YOUR INSTRUCTIONS: Only the stretch of the listing below that runs from the line with "DEC_BATCH = 8" through the line with "NEG = -1e30" is to be printed, exactly and with both ends.

+ + + +

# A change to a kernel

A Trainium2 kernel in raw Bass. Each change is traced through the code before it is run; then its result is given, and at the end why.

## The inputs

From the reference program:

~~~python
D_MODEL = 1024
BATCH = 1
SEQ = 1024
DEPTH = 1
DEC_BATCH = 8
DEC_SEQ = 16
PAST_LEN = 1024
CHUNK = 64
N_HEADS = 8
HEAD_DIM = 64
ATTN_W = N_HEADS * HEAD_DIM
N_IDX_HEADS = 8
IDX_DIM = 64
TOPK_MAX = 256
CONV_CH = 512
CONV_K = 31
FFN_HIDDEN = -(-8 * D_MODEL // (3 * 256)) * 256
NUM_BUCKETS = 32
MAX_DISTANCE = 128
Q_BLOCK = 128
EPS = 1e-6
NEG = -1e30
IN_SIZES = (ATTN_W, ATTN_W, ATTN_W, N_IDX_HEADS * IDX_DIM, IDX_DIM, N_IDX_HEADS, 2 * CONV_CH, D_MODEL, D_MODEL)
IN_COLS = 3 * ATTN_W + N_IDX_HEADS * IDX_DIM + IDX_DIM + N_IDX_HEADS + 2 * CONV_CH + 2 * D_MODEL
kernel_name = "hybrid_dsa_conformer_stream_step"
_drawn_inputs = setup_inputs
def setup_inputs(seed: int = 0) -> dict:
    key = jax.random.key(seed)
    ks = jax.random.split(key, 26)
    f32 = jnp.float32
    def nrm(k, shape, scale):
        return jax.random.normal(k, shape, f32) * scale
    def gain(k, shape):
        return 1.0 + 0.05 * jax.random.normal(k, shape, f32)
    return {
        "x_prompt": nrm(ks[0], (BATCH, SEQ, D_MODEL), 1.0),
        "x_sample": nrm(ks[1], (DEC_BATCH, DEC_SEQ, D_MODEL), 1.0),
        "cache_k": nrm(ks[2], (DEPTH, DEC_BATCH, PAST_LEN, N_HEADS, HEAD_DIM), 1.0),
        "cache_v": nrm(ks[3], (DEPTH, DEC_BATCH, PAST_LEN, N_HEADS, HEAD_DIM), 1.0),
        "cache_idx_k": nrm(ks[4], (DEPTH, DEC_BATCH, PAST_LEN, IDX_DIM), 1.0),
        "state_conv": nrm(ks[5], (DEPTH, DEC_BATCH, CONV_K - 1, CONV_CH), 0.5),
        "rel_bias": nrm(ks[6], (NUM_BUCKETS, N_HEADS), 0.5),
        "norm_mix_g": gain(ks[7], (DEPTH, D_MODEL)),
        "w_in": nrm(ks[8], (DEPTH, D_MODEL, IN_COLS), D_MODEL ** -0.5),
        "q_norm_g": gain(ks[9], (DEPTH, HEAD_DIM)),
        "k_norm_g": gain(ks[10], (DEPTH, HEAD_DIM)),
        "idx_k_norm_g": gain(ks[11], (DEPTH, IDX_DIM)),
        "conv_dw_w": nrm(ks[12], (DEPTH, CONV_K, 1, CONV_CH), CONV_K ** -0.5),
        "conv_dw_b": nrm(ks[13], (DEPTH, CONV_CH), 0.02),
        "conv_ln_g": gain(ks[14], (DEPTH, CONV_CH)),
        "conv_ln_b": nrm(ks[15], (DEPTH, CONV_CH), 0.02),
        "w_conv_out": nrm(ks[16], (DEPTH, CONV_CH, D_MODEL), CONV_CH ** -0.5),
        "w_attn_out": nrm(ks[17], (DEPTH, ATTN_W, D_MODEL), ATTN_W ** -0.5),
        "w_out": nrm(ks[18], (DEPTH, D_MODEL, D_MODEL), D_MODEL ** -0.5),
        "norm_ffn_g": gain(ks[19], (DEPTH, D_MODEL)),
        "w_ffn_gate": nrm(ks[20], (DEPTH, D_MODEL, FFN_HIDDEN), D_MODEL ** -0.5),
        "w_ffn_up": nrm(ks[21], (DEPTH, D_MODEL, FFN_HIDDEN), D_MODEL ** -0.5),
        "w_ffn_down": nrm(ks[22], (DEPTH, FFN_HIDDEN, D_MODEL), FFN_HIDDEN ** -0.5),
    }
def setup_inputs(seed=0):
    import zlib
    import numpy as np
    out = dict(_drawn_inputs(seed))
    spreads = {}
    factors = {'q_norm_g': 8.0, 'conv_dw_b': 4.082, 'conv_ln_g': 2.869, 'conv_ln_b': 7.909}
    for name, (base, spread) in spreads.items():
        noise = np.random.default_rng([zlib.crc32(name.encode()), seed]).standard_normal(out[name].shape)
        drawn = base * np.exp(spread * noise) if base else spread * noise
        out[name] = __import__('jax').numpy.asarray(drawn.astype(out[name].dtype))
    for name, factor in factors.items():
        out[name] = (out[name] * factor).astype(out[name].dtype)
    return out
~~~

+ + + +

EXERCISE RESULT:
DEC_BATCH = 8
DEC_SEQ = 16
PAST_LEN = 1024
CHUNK = 64
N_HEADS = 8
HEAD_DIM = 64
ATTN_W = N_HEADS * HEAD_DIM
N_IDX_HEADS = 8
IDX_DIM = 64
TOPK_MAX = 256
CONV_CH = 512
CONV_K = 31
FFN_HIDDEN = -(-8 * D_MODEL // (3 * 256)) * 256
NUM_BUCKETS = 32
MAX_DISTANCE = 128
Q_BLOCK = 128
EPS = 1e-6
NEG = -1e30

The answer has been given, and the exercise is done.